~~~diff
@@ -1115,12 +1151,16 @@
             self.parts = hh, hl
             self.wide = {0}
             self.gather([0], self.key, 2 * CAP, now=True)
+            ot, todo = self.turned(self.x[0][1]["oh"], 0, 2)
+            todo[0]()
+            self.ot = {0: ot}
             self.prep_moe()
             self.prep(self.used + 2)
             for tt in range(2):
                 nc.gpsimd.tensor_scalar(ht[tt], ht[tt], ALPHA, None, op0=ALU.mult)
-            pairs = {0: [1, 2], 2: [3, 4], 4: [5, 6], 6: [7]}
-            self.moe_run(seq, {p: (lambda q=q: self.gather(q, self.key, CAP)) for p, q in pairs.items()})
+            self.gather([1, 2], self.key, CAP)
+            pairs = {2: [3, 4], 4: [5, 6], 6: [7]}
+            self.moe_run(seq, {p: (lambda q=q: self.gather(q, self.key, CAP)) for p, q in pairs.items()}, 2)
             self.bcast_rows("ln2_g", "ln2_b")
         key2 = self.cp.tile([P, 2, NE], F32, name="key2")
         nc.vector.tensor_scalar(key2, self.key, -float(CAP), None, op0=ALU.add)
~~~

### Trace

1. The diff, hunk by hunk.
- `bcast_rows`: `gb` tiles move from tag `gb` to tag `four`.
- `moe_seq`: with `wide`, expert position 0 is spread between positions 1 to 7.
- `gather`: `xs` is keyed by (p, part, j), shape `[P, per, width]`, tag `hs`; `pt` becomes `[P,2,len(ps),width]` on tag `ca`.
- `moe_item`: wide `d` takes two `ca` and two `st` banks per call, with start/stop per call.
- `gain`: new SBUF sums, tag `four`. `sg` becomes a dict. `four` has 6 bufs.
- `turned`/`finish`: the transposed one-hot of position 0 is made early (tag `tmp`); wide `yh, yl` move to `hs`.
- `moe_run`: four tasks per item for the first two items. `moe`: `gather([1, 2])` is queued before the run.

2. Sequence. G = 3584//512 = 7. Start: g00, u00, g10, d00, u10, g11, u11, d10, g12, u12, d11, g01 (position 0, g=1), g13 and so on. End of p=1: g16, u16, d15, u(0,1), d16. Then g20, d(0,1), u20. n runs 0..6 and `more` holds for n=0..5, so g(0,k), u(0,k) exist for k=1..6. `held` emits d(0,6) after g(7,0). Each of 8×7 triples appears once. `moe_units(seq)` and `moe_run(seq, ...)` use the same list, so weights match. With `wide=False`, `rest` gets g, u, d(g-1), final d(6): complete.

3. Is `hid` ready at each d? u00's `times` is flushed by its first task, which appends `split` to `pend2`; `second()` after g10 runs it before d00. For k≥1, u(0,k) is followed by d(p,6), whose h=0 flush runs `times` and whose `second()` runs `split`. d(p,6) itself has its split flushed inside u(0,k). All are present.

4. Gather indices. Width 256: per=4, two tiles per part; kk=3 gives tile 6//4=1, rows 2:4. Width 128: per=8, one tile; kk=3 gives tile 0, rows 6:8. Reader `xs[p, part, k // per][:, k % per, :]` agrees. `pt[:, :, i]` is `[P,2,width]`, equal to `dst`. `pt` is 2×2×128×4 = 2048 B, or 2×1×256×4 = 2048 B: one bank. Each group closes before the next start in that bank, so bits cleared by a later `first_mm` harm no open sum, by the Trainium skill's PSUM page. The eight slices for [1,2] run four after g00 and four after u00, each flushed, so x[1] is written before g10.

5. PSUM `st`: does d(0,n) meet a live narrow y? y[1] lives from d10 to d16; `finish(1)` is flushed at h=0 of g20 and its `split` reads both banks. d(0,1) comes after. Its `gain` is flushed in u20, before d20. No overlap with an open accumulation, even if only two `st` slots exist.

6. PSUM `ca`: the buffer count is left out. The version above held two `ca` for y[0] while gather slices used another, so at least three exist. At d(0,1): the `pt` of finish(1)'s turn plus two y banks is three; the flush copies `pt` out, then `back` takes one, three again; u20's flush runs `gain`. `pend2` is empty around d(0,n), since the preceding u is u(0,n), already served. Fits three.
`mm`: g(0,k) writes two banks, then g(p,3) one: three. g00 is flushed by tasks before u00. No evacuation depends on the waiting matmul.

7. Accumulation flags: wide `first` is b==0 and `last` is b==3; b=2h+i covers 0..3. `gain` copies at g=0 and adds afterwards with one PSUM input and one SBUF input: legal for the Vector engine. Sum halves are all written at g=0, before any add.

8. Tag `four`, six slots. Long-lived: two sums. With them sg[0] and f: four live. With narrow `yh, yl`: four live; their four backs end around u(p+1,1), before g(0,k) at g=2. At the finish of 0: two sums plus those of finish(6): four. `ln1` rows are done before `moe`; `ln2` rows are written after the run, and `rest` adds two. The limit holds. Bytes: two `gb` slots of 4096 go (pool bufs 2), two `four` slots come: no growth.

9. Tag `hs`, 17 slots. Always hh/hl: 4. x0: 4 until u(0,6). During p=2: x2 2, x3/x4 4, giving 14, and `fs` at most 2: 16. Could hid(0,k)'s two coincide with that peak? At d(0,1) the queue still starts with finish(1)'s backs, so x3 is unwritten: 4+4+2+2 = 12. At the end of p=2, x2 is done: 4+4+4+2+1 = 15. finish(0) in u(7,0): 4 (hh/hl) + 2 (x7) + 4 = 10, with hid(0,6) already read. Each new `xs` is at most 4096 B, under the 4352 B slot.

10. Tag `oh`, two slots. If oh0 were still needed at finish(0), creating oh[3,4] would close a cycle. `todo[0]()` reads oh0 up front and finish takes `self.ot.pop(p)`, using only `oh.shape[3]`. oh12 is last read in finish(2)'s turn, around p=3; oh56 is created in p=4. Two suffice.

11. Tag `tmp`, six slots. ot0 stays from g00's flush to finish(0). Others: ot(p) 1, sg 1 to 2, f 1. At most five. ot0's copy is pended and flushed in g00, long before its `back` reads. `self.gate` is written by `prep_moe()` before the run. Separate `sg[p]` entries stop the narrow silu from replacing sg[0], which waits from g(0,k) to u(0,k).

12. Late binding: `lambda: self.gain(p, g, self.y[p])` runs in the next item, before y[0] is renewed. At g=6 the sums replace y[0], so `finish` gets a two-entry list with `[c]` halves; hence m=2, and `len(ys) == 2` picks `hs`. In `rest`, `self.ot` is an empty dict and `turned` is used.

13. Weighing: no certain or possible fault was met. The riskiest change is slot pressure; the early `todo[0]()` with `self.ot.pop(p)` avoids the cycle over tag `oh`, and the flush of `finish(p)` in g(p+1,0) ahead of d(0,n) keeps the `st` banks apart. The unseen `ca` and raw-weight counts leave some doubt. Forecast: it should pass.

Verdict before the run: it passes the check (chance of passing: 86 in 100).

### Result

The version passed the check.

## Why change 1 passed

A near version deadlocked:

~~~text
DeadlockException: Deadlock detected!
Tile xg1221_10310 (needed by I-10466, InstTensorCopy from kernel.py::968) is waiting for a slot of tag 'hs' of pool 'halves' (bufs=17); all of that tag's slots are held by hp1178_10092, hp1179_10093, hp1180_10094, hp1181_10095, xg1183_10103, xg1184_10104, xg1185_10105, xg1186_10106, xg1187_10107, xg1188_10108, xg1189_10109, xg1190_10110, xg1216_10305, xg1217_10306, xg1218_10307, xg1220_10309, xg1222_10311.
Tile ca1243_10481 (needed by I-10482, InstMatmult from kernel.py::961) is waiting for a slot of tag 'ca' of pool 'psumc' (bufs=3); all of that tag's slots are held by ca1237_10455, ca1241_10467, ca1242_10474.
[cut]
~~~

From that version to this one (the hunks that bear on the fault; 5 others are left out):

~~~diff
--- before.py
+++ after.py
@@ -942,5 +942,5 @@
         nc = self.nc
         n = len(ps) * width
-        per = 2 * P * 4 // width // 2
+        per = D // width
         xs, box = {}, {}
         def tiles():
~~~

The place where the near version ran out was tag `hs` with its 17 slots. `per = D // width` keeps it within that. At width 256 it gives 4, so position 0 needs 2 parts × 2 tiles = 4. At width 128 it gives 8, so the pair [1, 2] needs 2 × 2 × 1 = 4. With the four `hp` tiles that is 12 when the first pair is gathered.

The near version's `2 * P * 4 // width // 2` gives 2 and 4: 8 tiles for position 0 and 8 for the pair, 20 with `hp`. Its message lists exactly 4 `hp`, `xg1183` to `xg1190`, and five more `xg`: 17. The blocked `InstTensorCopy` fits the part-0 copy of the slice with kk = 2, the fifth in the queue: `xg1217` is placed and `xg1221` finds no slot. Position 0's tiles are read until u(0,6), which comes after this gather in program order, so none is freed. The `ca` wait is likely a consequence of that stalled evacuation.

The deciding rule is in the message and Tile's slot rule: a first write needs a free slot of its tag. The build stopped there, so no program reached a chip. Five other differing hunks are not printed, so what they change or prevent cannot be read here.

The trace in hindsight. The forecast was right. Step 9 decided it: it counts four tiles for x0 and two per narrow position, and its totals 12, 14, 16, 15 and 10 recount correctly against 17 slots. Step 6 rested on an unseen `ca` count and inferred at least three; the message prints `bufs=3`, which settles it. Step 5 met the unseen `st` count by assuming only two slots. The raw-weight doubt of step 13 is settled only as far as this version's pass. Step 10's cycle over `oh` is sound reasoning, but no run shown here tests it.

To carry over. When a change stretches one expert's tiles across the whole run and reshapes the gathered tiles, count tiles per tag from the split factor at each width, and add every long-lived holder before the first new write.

TASK DESCRIPTION »
Above this task is a listing. Restate, word for word and with nothing added, the lines from the one with "is keyed by" through the one with "queued before the run.".

RESPONSE FOR THIS EXERCISE »
- `gather`: `xs` is keyed by (p, part, j), shape `[P, per, width]`, tag `hs`; `pt` becomes `[P,2,len(ps),width]` on tag `ca`.
- `moe_item`: wide `d` takes two `ca` and two `st` banks per call, with start/stop per call.
- `gain`: new SBUF sums, tag `four`. `sg` becomes a dict. `four` has 6 bufs.
- `turned`/`finish`: the transposed one-hot of position 0 is made early (tag `tmp`); wide `yh, yl` move to `hs`.
- `moe_run`: four tasks per item for the first two items. `moe`: `gather([1, 2])` is queued before the run.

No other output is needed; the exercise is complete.